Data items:

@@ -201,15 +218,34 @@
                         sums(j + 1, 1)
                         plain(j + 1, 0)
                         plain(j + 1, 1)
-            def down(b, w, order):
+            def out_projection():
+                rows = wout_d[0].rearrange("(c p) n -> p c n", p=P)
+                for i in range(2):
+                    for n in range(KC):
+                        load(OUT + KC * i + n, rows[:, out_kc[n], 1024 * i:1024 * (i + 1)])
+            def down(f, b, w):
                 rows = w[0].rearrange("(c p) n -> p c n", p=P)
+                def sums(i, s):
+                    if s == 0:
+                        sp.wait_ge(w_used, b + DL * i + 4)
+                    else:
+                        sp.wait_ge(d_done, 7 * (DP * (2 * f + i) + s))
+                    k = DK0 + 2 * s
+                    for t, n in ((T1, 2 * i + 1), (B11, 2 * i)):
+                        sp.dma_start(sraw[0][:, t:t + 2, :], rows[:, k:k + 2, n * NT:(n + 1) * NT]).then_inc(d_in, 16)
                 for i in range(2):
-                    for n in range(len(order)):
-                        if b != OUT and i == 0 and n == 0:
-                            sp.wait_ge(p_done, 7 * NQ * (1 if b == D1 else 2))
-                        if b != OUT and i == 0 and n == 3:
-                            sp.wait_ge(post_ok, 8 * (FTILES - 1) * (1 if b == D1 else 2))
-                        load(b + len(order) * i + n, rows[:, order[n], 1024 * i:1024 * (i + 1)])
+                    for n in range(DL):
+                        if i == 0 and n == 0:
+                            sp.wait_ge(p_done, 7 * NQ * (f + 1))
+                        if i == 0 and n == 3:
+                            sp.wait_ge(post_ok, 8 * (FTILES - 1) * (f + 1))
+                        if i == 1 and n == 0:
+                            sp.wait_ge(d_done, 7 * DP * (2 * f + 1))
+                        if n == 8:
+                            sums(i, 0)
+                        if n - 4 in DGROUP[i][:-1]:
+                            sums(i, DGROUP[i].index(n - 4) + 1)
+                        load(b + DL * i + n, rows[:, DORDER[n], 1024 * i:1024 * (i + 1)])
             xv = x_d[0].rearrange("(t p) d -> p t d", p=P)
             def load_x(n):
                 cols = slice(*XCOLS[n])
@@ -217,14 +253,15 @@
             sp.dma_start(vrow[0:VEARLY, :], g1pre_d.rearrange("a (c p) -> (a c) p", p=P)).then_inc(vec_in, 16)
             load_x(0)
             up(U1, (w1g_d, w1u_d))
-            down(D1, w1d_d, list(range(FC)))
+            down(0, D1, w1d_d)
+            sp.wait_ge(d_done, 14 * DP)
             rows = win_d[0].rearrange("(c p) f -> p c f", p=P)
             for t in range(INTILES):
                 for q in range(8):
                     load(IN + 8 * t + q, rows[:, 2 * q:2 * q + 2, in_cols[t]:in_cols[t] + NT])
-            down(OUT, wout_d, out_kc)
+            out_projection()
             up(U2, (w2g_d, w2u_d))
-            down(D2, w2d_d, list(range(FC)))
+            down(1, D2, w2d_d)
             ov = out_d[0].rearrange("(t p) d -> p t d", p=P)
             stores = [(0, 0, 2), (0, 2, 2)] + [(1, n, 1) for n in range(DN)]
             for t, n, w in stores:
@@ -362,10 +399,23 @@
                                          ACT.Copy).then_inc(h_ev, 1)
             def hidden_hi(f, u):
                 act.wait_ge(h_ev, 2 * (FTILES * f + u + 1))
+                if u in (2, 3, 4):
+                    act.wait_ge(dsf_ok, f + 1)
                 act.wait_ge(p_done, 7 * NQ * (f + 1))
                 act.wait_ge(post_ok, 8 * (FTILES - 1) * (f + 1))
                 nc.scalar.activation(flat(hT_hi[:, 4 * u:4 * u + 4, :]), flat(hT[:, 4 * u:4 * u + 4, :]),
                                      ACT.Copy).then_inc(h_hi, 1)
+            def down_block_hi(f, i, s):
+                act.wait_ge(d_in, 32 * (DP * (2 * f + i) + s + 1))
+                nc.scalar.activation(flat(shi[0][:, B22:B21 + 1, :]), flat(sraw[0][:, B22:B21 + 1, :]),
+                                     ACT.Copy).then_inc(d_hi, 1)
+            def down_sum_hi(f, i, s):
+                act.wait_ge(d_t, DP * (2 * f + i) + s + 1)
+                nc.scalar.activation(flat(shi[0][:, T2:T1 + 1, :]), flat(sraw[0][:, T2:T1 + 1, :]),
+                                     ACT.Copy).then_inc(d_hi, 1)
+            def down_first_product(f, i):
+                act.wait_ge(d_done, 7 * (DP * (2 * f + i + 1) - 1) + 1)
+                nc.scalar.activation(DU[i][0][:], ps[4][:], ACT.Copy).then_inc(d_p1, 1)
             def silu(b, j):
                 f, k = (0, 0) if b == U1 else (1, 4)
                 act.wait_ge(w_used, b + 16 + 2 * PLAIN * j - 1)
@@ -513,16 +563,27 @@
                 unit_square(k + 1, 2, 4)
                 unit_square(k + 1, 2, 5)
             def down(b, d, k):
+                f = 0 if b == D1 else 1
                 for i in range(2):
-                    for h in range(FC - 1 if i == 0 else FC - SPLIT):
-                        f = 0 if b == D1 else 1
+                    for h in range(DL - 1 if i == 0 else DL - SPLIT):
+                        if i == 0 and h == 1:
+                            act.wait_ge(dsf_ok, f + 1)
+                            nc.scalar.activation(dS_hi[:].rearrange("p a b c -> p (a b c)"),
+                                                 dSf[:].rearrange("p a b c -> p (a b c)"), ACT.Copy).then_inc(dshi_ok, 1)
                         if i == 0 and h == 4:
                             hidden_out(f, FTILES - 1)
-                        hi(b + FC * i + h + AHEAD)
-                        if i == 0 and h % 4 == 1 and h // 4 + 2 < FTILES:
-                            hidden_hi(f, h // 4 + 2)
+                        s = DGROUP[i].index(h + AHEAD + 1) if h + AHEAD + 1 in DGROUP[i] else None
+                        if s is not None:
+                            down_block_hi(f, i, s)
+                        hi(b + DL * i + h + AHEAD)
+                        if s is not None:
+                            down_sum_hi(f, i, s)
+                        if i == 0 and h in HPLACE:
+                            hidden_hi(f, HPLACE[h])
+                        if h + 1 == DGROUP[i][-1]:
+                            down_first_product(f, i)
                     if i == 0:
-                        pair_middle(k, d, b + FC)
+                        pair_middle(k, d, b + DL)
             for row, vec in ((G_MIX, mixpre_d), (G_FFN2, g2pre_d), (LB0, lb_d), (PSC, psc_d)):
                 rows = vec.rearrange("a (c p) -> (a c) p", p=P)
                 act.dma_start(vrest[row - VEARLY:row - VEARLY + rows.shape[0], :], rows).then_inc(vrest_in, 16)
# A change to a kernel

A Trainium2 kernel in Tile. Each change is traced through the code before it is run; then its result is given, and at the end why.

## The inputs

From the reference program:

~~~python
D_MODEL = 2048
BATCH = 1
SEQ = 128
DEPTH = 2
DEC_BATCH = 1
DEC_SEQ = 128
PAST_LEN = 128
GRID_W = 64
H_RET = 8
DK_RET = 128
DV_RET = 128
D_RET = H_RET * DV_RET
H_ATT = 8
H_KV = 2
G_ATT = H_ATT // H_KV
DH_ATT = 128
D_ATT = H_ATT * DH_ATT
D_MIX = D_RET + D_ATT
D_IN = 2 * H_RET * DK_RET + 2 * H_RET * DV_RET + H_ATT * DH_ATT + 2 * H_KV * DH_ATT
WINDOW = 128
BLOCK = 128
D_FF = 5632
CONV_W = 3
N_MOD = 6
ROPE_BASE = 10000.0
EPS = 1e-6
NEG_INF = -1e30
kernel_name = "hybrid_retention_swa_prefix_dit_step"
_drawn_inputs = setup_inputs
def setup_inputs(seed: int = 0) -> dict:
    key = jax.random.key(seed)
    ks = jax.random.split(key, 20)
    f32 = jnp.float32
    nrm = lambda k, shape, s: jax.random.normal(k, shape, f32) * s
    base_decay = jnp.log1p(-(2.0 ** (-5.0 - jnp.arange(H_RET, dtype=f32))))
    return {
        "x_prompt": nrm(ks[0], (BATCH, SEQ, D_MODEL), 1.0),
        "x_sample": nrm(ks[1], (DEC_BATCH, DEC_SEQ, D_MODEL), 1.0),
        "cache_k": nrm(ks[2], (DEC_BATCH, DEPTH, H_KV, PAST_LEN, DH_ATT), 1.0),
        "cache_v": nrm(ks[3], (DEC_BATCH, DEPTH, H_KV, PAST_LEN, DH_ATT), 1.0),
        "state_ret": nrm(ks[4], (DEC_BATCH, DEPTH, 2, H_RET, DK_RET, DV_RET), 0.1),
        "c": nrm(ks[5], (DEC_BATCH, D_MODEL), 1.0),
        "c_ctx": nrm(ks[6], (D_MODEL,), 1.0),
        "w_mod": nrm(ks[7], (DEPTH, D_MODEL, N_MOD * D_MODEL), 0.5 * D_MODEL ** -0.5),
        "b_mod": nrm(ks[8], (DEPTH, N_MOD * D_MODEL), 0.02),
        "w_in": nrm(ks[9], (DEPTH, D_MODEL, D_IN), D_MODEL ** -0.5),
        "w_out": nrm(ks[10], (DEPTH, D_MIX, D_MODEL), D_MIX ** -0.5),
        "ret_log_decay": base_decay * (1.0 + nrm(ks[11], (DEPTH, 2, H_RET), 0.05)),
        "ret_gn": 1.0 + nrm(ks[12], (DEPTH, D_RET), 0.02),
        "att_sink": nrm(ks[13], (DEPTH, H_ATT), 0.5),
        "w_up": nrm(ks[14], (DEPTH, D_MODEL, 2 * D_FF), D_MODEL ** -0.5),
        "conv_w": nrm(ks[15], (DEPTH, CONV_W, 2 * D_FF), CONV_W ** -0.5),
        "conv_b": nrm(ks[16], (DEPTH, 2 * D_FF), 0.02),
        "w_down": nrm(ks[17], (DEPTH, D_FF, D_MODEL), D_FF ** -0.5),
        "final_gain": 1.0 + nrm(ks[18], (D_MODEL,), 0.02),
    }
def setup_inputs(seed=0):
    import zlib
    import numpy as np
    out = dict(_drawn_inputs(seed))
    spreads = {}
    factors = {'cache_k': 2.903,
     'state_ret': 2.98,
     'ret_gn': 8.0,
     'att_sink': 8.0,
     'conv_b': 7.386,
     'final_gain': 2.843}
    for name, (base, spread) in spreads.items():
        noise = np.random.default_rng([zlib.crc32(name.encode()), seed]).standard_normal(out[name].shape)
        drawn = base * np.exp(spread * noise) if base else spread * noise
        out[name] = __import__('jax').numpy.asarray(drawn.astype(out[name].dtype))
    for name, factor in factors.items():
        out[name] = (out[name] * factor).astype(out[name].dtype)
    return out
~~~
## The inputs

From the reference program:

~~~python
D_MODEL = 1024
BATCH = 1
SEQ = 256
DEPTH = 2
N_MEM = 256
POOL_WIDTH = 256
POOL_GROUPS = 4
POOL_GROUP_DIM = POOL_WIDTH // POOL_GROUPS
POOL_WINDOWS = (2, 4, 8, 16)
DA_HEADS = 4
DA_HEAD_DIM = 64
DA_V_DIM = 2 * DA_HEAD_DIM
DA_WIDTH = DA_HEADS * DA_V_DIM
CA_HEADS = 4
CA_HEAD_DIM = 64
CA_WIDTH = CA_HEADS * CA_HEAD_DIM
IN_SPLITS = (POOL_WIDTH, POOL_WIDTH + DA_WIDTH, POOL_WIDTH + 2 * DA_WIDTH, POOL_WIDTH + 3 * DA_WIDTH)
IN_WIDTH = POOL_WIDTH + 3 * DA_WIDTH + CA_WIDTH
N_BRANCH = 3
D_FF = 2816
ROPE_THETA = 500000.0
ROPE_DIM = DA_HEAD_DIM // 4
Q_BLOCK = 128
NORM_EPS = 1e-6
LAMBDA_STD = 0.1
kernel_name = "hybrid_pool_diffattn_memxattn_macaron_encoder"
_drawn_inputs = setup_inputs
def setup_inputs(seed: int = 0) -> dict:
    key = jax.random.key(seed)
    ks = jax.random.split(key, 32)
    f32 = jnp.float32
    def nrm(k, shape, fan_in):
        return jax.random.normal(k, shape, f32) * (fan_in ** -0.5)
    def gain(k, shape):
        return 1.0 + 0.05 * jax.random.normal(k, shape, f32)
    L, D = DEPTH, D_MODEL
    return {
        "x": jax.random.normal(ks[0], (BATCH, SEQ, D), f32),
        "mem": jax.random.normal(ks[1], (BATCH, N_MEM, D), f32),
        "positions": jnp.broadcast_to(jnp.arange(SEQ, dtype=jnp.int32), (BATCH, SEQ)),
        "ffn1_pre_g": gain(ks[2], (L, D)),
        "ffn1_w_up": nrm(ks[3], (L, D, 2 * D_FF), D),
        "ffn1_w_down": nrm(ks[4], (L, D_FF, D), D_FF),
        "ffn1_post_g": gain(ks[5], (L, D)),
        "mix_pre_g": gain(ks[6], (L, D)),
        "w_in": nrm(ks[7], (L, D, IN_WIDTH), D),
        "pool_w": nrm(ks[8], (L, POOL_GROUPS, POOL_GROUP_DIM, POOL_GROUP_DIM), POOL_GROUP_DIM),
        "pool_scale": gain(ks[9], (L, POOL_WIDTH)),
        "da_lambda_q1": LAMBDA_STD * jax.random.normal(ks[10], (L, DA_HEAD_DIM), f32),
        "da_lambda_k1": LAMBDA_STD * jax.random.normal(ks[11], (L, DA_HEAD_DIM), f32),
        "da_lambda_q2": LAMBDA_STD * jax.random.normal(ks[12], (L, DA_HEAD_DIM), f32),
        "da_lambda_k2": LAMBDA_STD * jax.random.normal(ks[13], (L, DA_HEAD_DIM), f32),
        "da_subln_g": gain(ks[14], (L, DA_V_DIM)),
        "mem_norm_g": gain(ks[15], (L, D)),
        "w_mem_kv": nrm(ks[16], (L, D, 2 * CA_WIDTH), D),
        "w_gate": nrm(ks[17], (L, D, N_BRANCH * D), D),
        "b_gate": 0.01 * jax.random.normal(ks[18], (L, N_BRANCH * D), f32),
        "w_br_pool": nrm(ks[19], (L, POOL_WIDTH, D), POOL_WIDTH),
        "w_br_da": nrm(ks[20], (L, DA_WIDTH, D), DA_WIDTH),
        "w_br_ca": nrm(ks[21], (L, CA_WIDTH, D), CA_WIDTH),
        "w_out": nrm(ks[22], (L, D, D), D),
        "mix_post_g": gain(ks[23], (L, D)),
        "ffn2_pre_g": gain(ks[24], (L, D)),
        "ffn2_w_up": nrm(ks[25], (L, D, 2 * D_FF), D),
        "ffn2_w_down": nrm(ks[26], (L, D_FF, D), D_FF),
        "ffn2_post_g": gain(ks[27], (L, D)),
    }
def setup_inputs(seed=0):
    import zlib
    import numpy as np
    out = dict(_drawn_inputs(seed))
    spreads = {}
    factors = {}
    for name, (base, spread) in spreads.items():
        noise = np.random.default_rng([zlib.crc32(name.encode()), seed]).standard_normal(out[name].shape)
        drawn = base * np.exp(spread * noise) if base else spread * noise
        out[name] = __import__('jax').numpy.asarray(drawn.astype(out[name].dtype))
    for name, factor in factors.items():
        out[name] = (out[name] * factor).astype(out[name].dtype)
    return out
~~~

Assignment: When you reach the line holding "act.wait_ge(h_ev, 2 *" in the records above, begin reproducing exactly, stop after the line holding "nc.scalar.activation(flat(shi[0][:, T2:T1 +", and output nothing else.

Solution for this problem:
                 act.wait_ge(h_ev, 2 * (FTILES * f + u + 1))
+                if u in (2, 3, 4):
+                    act.wait_ge(dsf_ok, f + 1)
                 act.wait_ge(p_done, 7 * NQ * (f + 1))
                 act.wait_ge(post_ok, 8 * (FTILES - 1) * (f + 1))
                 nc.scalar.activation(flat(hT_hi[:, 4 * u:4 * u + 4, :]), flat(hT[:, 4 * u:4 * u + 4, :]),
                                      ACT.Copy).then_inc(h_hi, 1)
+            def down_block_hi(f, i, s):
+                act.wait_ge(d_in, 32 * (DP * (2 * f + i) + s + 1))
+                nc.scalar.activation(flat(shi[0][:, B22:B21 + 1, :]), flat(sraw[0][:, B22:B21 + 1, :]),
+                                     ACT.Copy).then_inc(d_hi, 1)
+            def down_sum_hi(f, i, s):
+                act.wait_ge(d_t, DP * (2 * f + i) + s + 1)
+                nc.scalar.activation(flat(shi[0][:, T2:T1 + 1, :]), flat(sraw[0][:, T2:T1 + 1, :]),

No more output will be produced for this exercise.